From the line with "w_log = -jax.nn.softplus(-(w0" to the line with "B_, S_, _ = q.shape", retype every line exactly, including those two, and leave out the rest of the data below.

- Opening Delimiter -

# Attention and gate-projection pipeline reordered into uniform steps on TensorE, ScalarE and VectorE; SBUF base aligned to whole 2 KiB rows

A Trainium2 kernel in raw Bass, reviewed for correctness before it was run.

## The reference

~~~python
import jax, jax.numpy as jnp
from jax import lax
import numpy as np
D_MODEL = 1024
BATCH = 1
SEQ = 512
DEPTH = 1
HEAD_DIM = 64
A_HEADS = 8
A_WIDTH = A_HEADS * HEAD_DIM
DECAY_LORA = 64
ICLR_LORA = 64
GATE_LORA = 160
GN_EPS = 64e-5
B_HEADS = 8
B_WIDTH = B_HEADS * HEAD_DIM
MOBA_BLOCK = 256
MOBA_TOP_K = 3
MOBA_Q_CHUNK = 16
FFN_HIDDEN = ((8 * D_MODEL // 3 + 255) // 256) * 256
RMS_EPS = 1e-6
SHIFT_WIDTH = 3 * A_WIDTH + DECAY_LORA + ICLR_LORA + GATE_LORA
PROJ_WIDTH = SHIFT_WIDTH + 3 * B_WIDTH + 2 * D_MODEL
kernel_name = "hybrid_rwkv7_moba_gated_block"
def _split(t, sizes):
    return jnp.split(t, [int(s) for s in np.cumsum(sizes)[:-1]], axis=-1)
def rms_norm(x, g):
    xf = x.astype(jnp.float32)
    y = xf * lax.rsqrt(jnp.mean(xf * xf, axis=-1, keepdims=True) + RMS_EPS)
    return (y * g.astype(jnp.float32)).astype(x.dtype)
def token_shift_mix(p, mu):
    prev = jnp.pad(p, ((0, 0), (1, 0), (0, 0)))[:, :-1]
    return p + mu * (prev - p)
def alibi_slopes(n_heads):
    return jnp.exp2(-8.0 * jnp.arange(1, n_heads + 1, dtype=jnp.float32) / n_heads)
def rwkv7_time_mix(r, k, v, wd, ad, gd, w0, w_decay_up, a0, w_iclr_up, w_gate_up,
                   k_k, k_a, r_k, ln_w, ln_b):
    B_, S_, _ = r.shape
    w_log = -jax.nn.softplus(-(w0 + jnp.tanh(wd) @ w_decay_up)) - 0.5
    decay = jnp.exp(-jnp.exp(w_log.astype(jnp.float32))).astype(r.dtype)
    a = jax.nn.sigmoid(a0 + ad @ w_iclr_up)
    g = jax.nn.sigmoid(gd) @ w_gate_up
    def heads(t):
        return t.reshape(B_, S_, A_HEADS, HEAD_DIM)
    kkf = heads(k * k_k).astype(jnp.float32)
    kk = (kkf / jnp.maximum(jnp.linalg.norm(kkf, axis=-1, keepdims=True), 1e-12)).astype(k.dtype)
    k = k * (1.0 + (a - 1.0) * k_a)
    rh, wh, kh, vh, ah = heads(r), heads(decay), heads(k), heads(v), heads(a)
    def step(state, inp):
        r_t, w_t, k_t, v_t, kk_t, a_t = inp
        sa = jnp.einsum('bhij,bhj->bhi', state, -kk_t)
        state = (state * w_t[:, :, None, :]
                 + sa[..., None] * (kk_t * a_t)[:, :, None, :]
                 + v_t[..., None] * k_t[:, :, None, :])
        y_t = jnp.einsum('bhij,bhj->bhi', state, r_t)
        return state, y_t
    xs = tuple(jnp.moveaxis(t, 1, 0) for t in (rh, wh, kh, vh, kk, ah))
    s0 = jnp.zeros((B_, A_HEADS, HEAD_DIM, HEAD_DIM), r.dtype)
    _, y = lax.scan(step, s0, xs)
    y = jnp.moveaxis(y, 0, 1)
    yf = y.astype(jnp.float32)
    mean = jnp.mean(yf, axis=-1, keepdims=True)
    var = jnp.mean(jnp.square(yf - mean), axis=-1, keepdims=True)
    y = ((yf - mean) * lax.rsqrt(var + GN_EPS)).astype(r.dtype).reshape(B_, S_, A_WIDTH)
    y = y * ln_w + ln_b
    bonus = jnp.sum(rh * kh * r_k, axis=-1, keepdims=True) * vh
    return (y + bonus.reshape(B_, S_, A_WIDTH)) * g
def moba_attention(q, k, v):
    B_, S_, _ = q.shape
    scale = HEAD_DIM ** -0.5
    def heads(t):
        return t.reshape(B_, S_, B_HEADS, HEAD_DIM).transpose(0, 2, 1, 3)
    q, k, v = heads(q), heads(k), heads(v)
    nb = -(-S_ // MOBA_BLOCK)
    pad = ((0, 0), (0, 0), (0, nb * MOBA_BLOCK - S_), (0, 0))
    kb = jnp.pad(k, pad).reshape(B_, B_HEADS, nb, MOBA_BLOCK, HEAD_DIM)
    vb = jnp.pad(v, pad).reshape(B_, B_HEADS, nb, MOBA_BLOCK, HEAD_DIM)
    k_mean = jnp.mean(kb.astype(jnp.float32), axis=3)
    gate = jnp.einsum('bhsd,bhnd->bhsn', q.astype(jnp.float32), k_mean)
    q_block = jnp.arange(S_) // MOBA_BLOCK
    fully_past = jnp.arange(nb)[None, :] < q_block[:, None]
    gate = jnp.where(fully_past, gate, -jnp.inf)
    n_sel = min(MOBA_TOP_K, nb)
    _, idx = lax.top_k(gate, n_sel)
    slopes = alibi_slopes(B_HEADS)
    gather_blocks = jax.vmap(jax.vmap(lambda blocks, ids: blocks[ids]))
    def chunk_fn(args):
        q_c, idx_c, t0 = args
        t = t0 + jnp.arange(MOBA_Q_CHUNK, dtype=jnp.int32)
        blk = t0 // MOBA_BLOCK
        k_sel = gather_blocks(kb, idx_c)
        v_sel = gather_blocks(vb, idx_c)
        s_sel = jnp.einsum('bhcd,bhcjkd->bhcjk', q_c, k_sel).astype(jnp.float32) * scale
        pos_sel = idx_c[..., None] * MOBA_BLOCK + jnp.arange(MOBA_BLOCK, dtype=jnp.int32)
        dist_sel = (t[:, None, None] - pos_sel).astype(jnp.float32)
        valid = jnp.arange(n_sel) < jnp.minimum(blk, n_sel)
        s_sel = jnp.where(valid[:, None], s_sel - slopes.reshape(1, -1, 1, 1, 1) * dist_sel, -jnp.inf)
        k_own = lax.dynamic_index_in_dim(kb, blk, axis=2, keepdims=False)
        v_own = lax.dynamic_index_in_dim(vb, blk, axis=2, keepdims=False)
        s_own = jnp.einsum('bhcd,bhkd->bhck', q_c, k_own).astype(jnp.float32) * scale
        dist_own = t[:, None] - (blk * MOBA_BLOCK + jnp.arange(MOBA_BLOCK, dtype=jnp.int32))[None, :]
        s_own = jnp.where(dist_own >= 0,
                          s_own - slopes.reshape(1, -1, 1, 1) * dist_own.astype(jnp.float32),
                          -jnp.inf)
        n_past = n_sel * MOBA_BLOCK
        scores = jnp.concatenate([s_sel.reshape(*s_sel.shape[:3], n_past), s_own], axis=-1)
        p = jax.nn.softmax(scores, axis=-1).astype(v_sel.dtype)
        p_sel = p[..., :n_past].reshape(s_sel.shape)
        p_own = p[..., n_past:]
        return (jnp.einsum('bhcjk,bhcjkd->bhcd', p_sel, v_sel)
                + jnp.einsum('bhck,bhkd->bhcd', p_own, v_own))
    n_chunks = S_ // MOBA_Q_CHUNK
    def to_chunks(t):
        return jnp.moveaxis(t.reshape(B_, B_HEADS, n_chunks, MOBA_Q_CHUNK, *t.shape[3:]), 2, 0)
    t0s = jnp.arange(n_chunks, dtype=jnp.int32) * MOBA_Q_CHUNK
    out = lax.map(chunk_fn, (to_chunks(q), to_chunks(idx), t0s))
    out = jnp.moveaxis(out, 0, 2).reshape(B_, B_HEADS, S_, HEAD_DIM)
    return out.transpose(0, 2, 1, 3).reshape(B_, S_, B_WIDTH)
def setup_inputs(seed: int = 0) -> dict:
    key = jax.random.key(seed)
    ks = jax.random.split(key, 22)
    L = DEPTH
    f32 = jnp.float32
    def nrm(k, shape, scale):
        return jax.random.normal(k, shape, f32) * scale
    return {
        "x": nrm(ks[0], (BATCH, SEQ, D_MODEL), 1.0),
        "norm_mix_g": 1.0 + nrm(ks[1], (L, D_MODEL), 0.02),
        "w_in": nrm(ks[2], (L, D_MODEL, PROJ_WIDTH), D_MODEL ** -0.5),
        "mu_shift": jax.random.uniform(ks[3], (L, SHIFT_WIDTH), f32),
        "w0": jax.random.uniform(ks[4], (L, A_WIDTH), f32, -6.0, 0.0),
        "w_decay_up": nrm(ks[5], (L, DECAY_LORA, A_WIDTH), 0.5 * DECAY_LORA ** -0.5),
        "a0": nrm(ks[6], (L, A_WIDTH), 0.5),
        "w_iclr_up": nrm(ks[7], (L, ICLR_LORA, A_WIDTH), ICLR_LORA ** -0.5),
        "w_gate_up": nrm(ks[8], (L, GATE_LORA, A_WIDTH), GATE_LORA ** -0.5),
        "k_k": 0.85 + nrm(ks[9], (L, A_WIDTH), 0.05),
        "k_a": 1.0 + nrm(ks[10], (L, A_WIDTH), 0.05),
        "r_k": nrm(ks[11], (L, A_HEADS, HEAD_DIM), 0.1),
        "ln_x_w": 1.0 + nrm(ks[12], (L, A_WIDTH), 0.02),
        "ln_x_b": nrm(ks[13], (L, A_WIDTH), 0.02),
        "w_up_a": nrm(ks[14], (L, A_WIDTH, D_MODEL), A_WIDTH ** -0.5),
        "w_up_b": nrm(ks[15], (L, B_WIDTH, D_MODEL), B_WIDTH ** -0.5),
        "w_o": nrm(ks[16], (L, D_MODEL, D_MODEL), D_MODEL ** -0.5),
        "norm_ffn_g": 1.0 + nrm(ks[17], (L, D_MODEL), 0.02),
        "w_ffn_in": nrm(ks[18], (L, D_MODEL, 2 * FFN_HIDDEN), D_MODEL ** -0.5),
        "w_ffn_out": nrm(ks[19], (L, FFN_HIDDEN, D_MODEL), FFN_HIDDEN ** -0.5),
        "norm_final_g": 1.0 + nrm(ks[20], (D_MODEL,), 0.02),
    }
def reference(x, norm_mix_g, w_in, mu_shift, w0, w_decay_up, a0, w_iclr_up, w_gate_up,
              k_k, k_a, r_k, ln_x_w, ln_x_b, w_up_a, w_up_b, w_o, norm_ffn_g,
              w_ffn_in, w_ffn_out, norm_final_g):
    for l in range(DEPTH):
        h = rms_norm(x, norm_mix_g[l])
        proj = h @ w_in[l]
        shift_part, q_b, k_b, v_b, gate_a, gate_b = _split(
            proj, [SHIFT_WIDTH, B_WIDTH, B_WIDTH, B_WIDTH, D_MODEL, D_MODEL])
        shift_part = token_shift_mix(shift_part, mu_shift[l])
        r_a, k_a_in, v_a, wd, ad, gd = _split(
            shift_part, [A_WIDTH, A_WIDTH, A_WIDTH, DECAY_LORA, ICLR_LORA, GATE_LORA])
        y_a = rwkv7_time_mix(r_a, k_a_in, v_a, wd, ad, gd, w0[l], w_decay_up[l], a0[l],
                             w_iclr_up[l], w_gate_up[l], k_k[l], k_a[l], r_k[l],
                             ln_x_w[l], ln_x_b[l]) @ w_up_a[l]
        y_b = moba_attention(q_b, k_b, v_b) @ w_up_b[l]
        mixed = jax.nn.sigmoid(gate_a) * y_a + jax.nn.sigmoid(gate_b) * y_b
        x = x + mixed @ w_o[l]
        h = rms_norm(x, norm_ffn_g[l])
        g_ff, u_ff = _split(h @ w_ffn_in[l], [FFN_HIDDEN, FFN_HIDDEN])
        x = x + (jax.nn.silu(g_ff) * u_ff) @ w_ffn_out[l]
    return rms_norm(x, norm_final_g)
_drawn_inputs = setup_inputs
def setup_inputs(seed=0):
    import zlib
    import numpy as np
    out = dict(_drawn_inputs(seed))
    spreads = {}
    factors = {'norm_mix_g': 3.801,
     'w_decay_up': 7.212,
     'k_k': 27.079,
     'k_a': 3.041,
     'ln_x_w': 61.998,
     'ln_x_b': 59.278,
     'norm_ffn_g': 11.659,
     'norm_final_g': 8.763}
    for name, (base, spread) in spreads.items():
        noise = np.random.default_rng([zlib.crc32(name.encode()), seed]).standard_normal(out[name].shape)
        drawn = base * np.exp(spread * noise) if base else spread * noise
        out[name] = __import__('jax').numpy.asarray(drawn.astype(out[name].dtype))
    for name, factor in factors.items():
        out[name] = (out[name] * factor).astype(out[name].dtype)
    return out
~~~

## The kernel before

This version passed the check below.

- Closing Delimiter -

▶ Solution for this task:
    w_log = -jax.nn.softplus(-(w0 + jnp.tanh(wd) @ w_decay_up)) - 0.5
    decay = jnp.exp(-jnp.exp(w_log.astype(jnp.float32))).astype(r.dtype)
    a = jax.nn.sigmoid(a0 + ad @ w_iclr_up)
    g = jax.nn.sigmoid(gd) @ w_gate_up
    def heads(t):
        return t.reshape(B_, S_, A_HEADS, HEAD_DIM)
    kkf = heads(k * k_k).astype(jnp.float32)
    kk = (kkf / jnp.maximum(jnp.linalg.norm(kkf, axis=-1, keepdims=True), 1e-12)).astype(k.dtype)
    k = k * (1.0 + (a - 1.0) * k_a)
    rh, wh, kh, vh, ah = heads(r), heads(decay), heads(k), heads(v), heads(a)
    def step(state, inp):
        r_t, w_t, k_t, v_t, kk_t, a_t = inp
        sa = jnp.einsum('bhij,bhj->bhi', state, -kk_t)
        state = (state * w_t[:, :, None, :]
                 + sa[..., None] * (kk_t * a_t)[:, :, None, :]
                 + v_t[..., None] * k_t[:, :, None, :])
        y_t = jnp.einsum('bhij,bhj->bhi', state, r_t)
        return state, y_t
    xs = tuple(jnp.moveaxis(t, 1, 0) for t in (rh, wh, kh, vh, kk, ah))
    s0 = jnp.zeros((B_, A_HEADS, HEAD_DIM, HEAD_DIM), r.dtype)
    _, y = lax.scan(step, s0, xs)
    y = jnp.moveaxis(y, 0, 1)
    yf = y.astype(jnp.float32)
    mean = jnp.mean(yf, axis=-1, keepdims=True)
    var = jnp.mean(jnp.square(yf - mean), axis=-1, keepdims=True)
    y = ((yf - mean) * lax.rsqrt(var + GN_EPS)).astype(r.dtype).reshape(B_, S_, A_WIDTH)
    y = y * ln_w + ln_b
    bonus = jnp.sum(rh * kh * r_k, axis=-1, keepdims=True) * vh
    return (y + bonus.reshape(B_, S_, A_WIDTH)) * g
def moba_attention(q, k, v):
    B_, S_, _ = q.shape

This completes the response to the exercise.